Recorded data
= Beginning of Section =

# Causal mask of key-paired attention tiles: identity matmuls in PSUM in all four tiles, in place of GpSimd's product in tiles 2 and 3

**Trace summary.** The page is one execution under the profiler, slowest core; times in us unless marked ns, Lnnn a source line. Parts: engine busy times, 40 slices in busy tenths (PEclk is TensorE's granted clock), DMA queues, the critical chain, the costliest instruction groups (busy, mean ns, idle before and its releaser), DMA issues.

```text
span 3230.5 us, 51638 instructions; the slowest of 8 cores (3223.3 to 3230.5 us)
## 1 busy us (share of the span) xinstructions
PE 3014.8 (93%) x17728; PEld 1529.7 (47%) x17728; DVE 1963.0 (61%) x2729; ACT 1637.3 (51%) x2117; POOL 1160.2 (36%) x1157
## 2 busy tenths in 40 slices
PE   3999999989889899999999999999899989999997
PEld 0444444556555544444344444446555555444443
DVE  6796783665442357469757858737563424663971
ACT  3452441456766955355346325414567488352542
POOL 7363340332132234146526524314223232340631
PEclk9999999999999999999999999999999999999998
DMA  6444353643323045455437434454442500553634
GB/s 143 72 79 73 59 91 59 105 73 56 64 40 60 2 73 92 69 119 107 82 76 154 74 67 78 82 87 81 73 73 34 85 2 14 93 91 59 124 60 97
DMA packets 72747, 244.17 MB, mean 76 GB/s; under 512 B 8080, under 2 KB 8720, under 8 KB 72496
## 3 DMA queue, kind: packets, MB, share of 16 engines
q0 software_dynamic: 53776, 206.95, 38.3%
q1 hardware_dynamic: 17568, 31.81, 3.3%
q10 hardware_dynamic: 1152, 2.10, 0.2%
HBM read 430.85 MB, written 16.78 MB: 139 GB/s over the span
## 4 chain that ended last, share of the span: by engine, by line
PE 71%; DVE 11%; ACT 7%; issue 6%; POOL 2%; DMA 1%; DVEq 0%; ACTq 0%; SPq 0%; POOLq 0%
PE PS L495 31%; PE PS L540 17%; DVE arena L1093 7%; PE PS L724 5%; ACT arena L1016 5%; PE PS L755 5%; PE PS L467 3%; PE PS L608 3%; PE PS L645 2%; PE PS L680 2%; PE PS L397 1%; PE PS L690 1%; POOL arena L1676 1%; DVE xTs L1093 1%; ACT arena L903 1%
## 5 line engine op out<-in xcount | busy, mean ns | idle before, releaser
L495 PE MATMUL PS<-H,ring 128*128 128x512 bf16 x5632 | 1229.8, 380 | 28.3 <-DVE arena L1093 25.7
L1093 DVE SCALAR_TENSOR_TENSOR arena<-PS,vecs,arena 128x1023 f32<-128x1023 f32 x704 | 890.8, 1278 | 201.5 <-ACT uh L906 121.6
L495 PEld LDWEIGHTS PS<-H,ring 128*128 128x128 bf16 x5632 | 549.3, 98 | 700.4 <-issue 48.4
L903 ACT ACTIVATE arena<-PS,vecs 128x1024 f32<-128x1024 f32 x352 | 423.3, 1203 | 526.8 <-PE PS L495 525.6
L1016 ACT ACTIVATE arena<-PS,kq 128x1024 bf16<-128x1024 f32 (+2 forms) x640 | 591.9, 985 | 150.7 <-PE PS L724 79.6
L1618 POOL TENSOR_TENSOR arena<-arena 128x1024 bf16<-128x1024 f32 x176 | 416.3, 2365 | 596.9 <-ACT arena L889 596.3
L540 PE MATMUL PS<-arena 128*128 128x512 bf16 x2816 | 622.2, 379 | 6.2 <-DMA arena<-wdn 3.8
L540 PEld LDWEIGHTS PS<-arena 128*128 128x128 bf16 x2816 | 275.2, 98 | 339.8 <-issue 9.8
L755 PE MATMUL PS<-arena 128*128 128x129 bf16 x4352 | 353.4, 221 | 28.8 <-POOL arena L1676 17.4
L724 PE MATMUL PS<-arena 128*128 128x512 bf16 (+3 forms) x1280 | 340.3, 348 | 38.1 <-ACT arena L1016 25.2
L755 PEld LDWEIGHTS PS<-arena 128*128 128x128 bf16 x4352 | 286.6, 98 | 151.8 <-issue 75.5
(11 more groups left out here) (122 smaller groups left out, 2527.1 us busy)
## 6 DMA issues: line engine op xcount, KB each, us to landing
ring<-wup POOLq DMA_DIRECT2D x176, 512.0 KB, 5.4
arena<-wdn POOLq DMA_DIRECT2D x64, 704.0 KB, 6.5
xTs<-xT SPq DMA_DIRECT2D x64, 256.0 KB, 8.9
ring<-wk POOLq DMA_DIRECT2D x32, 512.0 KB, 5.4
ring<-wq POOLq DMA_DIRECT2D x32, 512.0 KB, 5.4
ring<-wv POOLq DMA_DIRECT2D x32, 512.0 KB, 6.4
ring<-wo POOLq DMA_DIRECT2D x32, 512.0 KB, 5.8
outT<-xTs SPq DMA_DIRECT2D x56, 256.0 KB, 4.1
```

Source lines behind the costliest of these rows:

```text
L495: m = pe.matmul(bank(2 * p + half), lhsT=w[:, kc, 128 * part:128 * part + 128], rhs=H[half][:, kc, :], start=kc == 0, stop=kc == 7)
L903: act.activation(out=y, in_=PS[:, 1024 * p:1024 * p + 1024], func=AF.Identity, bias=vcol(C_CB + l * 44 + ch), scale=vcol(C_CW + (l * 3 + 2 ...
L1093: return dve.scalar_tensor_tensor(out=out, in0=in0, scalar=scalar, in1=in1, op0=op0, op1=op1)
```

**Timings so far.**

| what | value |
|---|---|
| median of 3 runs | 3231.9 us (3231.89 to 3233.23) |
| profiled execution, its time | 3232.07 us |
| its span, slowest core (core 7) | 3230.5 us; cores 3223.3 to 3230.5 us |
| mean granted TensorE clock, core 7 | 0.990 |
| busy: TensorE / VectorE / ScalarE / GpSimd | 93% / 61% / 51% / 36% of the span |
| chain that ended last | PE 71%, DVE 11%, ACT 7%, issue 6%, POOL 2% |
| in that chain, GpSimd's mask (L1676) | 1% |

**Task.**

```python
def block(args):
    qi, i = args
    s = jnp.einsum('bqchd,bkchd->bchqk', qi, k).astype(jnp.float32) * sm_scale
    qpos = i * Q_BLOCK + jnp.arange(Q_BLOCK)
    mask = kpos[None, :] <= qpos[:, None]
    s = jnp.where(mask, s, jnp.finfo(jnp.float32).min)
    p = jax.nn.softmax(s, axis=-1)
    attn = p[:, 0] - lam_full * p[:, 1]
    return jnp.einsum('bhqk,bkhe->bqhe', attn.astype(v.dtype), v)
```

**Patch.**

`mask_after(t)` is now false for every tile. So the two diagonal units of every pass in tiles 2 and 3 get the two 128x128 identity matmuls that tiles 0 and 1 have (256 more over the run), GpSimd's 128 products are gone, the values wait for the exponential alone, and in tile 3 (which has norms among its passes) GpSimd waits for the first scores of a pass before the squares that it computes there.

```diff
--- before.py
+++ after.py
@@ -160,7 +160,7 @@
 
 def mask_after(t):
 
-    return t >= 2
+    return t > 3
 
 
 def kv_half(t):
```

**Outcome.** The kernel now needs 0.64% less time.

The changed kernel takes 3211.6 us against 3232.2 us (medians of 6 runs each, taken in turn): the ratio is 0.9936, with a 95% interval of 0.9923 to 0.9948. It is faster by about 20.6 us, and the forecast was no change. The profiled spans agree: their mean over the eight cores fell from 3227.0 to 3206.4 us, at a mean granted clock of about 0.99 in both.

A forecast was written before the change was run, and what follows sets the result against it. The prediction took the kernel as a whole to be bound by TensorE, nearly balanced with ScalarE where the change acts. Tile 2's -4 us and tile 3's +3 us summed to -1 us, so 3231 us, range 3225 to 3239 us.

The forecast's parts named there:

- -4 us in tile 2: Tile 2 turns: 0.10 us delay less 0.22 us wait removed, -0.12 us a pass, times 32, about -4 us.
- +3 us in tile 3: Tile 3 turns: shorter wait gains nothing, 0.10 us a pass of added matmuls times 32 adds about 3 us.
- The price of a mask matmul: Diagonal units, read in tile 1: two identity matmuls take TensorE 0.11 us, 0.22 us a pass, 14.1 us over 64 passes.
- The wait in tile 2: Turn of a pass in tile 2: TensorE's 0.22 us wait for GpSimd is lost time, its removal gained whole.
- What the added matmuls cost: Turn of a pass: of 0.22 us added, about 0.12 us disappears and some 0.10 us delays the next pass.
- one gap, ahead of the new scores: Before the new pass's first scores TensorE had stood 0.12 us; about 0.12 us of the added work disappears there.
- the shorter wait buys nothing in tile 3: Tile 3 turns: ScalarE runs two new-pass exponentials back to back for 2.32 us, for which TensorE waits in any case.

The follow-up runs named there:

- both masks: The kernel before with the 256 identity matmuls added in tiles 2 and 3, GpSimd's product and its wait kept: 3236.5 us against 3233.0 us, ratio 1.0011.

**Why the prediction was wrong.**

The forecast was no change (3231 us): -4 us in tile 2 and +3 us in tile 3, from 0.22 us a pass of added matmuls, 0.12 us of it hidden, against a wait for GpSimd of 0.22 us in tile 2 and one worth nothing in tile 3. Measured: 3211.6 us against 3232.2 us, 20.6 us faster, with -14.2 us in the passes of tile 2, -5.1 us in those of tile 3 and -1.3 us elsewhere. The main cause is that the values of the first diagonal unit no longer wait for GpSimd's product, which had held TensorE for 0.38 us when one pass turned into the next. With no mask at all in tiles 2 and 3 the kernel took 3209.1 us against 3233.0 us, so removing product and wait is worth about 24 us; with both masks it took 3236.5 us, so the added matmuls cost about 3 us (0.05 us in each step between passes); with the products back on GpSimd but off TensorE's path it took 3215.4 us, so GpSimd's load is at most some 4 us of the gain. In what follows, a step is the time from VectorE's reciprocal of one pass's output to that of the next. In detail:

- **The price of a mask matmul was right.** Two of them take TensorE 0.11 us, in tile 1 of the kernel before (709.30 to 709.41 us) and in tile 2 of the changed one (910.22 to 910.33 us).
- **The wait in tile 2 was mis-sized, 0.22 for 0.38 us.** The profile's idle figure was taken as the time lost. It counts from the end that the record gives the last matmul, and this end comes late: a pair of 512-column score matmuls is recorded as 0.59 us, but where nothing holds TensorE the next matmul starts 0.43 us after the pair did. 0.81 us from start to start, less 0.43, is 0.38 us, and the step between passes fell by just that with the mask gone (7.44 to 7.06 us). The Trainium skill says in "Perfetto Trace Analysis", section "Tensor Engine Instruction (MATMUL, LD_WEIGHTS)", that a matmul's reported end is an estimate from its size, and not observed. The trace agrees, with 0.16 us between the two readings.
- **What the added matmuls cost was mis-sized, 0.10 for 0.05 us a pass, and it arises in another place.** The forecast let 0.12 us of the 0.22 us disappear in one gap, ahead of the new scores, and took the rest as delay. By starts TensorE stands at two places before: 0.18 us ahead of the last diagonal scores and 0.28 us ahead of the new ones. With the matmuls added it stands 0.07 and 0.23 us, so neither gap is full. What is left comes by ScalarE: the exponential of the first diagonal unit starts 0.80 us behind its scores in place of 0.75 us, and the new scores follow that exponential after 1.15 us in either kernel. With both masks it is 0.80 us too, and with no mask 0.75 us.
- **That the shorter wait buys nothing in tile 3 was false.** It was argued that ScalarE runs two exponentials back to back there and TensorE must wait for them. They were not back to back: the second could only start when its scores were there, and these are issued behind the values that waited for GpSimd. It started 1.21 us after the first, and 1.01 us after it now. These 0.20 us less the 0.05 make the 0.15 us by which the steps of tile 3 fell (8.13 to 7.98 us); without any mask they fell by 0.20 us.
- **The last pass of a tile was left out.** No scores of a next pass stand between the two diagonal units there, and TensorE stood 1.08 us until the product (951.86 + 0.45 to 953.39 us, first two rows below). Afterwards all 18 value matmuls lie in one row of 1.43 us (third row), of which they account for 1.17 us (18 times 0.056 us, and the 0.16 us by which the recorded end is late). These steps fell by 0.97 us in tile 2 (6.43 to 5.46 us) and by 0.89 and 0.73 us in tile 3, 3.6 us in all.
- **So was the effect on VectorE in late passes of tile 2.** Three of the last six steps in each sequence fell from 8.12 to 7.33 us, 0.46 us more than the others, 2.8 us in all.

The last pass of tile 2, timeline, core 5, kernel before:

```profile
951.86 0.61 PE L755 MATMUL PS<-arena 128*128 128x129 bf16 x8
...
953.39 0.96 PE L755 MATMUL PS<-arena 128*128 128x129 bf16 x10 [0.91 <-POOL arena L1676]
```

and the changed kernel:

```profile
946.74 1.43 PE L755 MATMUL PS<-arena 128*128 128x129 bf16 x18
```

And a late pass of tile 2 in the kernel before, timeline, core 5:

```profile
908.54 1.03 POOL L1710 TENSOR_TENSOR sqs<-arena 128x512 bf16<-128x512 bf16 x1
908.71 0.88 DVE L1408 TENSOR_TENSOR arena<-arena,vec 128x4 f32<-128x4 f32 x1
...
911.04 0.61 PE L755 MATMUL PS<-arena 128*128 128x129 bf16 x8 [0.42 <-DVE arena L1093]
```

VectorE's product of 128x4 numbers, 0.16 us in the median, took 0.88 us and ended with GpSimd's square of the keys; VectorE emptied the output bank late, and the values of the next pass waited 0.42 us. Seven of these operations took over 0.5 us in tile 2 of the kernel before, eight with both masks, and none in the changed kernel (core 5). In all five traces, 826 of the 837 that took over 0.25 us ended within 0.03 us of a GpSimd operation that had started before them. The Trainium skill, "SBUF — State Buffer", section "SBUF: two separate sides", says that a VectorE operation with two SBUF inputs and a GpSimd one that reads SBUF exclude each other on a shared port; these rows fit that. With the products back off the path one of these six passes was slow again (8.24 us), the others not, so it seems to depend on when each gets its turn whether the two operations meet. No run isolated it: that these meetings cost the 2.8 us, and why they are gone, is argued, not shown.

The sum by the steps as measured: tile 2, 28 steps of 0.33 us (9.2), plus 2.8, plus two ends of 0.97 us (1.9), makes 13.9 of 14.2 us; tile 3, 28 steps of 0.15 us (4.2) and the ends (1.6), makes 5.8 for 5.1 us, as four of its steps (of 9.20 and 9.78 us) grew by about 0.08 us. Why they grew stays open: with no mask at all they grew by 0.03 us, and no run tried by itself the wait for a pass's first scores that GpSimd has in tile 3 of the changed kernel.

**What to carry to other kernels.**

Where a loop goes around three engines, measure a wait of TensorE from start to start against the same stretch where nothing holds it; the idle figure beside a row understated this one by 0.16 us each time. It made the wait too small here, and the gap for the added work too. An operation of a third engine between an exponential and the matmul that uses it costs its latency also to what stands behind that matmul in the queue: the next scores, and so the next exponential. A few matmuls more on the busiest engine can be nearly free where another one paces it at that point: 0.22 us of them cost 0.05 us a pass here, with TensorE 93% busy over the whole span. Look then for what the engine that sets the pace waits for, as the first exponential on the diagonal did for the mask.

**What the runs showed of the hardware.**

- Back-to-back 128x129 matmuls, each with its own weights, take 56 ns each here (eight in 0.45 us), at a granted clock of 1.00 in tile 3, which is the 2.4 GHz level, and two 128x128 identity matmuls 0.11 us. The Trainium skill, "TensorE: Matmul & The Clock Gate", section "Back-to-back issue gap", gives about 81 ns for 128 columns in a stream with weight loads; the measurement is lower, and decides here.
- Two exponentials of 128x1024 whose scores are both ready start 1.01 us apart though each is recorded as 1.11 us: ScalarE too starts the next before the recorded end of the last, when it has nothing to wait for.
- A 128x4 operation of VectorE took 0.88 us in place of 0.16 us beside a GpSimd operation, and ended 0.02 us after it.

= End of Section =

Problem requirements
Only one stretch of the entries above is wanted: the lines from the one containing "- The wait in" through the one containing "- What the added". Please reproduce it exactly.

Answer
- The wait in tile 2: Turn of a pass in tile 2: TensorE's 0.22 us wait for GpSimd is lost time, its removal gained whole.
- What the added matmuls cost: Turn of a pass: of 0.22 us added, about 0.12 us disappears and some 0.10 us delays the next pass.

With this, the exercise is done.